Data records
--- START ---

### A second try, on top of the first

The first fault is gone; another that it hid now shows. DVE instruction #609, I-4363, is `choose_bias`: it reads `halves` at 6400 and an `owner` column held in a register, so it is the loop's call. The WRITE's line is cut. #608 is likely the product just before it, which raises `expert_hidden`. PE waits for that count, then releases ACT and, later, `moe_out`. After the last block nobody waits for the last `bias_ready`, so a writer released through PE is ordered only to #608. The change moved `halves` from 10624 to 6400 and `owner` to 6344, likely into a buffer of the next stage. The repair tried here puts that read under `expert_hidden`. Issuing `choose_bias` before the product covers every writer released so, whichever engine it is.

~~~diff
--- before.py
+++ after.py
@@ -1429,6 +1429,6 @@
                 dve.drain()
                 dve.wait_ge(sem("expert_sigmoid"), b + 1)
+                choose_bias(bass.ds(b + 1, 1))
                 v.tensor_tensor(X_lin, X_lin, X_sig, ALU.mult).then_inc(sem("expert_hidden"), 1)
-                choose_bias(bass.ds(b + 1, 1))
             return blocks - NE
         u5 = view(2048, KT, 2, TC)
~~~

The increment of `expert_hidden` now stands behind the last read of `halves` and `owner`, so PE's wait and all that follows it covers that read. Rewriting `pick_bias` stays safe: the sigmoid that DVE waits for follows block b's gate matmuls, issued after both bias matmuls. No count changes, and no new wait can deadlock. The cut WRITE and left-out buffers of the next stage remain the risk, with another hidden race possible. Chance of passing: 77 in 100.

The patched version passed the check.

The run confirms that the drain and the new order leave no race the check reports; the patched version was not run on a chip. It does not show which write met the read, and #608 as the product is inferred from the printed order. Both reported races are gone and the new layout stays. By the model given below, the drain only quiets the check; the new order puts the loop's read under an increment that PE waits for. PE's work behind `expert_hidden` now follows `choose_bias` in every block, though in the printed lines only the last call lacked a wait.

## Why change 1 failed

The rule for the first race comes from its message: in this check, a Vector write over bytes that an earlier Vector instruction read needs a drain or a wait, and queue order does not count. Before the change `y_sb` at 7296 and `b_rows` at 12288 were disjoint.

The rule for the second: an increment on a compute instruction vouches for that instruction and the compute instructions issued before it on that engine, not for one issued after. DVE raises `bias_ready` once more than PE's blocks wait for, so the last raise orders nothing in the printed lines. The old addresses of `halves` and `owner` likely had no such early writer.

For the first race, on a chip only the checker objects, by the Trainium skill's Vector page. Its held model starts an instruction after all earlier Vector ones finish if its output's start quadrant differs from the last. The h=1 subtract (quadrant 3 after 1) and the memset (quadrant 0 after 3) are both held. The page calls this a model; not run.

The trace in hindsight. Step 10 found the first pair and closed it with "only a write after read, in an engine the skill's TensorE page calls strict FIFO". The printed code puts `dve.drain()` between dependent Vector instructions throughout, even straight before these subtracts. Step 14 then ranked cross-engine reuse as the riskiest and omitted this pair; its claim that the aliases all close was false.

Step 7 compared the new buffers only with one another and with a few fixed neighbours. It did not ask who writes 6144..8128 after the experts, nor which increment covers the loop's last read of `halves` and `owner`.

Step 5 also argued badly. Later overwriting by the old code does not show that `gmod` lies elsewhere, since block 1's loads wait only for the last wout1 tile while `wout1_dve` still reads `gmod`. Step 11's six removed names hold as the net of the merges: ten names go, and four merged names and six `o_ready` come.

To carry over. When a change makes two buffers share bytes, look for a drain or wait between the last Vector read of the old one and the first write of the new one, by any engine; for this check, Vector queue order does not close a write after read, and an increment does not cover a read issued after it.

--- END ---
--- START ---

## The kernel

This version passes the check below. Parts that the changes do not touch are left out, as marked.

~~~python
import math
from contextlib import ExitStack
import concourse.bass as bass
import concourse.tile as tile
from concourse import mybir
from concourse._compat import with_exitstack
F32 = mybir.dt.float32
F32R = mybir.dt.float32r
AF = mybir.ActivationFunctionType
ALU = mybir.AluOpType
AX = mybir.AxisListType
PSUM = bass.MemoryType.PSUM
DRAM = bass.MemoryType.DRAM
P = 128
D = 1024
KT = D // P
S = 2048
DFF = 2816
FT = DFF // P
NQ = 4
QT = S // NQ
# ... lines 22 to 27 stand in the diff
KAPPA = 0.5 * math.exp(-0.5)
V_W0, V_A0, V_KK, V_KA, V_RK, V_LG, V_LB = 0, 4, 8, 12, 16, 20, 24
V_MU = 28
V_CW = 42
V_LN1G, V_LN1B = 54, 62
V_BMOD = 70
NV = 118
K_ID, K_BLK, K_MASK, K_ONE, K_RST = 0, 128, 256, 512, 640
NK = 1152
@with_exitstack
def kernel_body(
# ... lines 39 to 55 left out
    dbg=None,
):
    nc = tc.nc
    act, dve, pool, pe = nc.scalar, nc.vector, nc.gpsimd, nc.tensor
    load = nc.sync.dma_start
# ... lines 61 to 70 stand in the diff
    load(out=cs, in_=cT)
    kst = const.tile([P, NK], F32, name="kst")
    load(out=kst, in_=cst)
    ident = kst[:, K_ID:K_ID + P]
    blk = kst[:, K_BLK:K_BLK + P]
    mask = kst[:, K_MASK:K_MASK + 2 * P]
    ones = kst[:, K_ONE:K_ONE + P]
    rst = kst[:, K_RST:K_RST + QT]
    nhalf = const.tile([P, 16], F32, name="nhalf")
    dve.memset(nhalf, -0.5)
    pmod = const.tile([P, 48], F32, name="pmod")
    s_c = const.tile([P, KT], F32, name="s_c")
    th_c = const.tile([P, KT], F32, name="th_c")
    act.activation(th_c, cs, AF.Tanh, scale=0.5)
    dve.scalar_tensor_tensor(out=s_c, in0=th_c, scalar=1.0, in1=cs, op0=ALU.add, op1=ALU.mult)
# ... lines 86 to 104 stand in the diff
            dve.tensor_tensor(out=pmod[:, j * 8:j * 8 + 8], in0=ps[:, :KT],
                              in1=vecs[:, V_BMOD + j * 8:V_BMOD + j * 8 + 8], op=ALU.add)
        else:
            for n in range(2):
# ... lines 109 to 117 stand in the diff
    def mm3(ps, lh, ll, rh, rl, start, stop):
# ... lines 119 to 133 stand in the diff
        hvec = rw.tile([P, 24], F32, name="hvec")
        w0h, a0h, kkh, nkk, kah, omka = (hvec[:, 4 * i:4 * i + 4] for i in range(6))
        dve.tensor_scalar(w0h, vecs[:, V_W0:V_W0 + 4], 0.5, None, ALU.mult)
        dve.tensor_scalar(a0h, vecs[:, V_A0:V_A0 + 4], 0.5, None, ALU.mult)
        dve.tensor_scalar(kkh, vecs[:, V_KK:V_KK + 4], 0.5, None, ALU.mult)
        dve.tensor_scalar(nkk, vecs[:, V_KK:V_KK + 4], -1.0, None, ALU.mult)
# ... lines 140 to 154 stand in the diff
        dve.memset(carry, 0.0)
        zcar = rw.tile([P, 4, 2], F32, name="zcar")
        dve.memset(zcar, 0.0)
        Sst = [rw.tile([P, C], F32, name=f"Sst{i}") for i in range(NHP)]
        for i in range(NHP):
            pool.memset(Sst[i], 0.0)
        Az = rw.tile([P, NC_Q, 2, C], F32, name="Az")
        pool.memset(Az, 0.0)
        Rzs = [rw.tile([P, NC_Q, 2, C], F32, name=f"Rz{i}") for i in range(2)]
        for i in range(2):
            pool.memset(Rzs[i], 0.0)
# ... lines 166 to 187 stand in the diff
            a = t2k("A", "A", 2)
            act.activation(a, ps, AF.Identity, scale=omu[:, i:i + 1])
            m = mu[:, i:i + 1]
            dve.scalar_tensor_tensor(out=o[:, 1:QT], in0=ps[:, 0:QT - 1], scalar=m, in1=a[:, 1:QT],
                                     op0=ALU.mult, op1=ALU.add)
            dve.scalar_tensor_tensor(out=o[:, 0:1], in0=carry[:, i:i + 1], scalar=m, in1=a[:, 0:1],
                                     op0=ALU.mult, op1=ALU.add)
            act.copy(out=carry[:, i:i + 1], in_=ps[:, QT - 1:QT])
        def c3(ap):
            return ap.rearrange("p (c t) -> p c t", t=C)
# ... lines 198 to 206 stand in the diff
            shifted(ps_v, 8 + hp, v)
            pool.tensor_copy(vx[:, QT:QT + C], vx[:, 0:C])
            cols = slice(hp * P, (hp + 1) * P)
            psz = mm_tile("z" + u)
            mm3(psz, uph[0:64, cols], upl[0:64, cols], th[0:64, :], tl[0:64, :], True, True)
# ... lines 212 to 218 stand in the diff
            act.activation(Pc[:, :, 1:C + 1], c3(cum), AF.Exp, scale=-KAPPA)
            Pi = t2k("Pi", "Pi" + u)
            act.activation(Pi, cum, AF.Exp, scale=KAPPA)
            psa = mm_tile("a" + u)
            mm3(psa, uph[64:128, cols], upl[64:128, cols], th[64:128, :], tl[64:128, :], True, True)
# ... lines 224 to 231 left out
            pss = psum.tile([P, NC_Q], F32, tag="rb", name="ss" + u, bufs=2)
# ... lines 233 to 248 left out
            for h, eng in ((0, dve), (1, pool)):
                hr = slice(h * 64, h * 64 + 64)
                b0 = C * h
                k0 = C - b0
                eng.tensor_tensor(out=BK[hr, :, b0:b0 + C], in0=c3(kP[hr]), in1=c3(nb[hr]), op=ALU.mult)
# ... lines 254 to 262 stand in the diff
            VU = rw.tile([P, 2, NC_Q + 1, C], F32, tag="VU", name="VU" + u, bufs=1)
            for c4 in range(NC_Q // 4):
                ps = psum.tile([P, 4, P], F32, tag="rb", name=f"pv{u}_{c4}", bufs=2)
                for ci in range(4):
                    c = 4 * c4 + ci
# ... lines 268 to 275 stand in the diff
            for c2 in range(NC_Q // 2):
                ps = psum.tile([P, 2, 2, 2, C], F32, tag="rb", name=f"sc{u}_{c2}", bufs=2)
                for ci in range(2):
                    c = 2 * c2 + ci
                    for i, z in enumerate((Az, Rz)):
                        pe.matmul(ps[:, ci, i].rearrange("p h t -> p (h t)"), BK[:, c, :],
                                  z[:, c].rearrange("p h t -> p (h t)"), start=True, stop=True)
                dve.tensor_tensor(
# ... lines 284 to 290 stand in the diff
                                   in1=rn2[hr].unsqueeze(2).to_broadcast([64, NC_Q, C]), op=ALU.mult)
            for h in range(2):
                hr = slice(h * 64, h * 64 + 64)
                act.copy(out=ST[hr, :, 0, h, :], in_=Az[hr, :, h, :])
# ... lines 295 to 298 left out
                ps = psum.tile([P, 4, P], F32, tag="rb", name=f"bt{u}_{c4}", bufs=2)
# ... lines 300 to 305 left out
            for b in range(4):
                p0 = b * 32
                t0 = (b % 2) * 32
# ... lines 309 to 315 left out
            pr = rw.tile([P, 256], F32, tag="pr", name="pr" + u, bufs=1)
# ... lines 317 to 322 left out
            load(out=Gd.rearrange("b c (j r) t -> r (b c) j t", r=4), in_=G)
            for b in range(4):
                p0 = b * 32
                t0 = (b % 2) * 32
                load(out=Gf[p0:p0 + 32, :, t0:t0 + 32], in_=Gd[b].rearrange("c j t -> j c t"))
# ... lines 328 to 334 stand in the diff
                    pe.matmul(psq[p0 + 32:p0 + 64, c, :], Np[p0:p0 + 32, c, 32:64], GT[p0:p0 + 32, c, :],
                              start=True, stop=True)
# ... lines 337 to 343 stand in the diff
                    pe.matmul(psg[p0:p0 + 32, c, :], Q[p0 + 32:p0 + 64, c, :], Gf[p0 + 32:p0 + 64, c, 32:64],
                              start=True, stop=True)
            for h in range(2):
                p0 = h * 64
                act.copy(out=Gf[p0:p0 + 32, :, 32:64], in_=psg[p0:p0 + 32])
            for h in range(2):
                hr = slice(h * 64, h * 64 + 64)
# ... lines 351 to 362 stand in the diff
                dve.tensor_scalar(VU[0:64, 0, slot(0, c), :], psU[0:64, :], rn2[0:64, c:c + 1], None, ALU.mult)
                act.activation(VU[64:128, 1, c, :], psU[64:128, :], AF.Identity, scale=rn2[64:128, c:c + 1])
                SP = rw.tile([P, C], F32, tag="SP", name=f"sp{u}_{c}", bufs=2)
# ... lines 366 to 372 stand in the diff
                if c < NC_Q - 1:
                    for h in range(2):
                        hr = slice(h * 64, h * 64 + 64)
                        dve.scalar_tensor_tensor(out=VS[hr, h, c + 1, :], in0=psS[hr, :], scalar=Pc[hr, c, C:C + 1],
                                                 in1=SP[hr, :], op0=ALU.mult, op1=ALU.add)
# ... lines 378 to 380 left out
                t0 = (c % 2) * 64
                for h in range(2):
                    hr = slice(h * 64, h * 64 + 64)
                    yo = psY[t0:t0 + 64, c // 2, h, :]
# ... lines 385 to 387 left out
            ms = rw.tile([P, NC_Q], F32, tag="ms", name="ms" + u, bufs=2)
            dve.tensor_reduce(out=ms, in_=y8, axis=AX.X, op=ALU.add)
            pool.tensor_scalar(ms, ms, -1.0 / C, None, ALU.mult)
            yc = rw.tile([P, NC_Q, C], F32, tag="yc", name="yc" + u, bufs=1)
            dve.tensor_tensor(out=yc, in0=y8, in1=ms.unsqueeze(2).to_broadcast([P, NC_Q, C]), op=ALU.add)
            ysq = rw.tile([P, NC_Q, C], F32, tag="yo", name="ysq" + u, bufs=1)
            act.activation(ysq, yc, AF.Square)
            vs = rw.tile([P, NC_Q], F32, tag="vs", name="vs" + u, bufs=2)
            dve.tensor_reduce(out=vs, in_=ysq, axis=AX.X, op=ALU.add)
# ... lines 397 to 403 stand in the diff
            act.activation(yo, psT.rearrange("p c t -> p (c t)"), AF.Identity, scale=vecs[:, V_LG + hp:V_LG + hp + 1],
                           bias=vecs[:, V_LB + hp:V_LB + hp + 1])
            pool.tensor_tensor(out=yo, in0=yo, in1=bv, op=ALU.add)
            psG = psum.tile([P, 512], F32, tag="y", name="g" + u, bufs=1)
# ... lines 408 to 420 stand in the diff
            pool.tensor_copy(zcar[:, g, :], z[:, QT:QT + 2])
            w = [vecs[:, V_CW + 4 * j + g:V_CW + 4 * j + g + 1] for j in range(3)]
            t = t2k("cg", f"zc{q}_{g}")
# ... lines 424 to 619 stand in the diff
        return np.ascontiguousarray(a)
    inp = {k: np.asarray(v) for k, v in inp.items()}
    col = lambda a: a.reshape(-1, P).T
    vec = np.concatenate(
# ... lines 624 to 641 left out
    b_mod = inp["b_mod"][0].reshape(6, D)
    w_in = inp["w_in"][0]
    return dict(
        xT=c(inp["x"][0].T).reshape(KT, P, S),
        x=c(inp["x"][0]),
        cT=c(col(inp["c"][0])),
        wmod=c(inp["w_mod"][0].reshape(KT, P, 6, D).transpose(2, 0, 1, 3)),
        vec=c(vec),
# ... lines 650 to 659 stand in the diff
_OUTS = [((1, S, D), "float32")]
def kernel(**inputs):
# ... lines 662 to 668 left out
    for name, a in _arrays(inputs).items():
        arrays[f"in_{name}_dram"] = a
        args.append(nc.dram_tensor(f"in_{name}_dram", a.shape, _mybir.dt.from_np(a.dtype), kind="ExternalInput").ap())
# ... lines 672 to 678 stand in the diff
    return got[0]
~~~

--- END ---

- **Work to be completed**: Looking at the data above, return every line from the one with "This version passes" down to the one with "ALU = mybir.AluOpType", exactly and inclusively.

- **Reply to the exercise**:
This version passes the check below. Parts that the changes do not touch are left out, as marked.

~~~python
import math
from contextlib import ExitStack
import concourse.bass as bass
import concourse.tile as tile
from concourse import mybir
from concourse._compat import with_exitstack
F32 = mybir.dt.float32
F32R = mybir.dt.float32r
AF = mybir.ActivationFunctionType
ALU = mybir.AluOpType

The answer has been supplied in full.